◆ **Try it**
The expected output is the first line of the data below and every line after it, up to and including the line containing "counts=((norm_pe, 3), (norm_act, 1), (norm_dve, KD", each reproduced exactly.

=====

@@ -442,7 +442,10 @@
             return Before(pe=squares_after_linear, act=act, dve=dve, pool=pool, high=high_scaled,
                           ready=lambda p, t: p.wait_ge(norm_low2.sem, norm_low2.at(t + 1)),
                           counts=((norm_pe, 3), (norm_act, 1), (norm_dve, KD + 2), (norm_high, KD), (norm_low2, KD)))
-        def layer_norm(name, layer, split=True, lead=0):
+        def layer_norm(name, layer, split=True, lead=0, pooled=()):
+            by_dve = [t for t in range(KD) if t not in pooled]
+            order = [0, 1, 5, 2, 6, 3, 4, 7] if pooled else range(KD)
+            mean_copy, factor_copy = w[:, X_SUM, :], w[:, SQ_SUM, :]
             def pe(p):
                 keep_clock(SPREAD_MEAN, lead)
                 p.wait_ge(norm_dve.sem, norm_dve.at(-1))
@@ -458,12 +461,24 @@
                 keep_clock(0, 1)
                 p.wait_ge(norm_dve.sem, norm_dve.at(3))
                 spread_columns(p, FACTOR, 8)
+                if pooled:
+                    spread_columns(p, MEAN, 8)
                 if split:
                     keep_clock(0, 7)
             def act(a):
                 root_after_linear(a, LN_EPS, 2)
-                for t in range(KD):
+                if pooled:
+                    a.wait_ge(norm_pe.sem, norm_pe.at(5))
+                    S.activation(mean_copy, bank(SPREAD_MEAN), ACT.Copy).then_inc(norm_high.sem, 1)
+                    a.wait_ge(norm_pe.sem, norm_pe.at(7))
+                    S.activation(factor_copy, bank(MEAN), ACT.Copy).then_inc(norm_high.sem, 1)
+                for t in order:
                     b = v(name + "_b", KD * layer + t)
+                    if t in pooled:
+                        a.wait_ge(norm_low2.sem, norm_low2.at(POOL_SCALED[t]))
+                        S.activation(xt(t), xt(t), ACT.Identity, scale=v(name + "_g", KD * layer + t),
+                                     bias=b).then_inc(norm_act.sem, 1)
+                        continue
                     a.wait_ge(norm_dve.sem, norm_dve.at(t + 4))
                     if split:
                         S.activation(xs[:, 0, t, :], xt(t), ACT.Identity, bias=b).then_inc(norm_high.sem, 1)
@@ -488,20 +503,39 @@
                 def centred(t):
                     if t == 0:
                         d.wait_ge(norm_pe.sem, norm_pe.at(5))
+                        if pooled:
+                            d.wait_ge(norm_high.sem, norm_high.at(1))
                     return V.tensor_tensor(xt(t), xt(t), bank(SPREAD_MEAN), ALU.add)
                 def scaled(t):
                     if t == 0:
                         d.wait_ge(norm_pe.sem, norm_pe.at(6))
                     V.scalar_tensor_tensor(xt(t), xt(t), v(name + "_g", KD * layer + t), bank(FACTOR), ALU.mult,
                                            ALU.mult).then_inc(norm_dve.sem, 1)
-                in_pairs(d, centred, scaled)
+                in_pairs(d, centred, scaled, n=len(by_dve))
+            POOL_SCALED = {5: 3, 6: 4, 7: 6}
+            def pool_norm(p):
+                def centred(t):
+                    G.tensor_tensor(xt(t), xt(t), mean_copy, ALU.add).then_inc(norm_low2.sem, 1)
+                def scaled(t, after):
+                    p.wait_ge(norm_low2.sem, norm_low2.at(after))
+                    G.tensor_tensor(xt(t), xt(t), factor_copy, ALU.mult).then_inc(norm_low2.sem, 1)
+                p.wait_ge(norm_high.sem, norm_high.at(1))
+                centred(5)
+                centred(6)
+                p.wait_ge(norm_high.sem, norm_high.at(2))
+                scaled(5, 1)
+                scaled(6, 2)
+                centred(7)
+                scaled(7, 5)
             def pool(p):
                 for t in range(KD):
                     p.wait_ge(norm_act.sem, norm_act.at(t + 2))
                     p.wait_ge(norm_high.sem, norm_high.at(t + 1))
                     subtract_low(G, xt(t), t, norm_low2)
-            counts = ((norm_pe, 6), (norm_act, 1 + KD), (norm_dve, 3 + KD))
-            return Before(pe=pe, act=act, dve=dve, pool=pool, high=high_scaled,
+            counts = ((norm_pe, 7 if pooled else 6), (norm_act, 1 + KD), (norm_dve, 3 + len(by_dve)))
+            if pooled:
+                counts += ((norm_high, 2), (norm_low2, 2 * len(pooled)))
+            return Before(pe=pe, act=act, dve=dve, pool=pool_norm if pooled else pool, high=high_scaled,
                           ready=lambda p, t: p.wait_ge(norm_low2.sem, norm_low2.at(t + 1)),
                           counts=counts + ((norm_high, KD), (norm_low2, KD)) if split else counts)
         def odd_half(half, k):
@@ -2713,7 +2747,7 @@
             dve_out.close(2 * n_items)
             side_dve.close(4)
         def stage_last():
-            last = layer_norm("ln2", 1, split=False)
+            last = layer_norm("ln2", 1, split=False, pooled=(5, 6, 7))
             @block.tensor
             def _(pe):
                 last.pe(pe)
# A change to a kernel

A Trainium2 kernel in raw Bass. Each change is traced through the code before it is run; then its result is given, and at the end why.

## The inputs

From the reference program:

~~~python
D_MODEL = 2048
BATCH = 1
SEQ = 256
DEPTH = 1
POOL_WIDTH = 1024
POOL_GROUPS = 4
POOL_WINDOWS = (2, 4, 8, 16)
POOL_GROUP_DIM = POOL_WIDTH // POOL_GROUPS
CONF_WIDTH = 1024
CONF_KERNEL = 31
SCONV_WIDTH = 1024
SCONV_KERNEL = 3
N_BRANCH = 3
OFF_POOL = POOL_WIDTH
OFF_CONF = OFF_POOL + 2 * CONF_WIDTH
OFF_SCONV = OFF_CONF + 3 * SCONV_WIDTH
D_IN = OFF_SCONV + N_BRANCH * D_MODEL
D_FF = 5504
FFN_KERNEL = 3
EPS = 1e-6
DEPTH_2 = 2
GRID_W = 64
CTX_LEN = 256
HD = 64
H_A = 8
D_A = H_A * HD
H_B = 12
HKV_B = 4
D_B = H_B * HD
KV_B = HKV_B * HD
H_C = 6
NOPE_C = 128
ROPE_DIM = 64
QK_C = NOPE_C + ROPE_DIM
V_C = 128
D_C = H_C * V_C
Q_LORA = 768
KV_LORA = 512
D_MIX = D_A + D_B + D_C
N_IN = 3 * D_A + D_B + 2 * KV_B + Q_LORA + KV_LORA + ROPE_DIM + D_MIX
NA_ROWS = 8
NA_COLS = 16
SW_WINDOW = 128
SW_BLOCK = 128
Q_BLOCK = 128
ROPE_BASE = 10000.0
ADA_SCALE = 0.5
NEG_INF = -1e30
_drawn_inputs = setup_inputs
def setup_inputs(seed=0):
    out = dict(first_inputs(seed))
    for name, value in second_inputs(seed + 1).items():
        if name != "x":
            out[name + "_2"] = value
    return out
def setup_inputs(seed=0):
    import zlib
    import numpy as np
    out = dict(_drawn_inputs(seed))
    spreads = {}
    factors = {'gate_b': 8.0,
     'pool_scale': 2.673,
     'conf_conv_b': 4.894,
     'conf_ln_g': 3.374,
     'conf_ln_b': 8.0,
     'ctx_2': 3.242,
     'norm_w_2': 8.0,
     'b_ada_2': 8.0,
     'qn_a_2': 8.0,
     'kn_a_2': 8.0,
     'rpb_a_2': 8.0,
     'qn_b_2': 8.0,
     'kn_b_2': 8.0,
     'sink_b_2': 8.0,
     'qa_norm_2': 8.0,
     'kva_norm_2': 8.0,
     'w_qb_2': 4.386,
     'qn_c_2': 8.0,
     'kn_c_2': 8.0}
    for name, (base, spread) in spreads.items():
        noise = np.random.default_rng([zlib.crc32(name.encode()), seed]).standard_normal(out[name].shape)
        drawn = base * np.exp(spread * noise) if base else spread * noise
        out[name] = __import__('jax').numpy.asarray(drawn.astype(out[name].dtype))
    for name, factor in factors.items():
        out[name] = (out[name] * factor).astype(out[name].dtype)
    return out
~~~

=====

◆ **Your solution**
@@ -442,7 +442,10 @@
             return Before(pe=squares_after_linear, act=act, dve=dve, pool=pool, high=high_scaled,
                           ready=lambda p, t: p.wait_ge(norm_low2.sem, norm_low2.at(t + 1)),
                           counts=((norm_pe, 3), (norm_act, 1), (norm_dve, KD + 2), (norm_high, KD), (norm_low2, KD)))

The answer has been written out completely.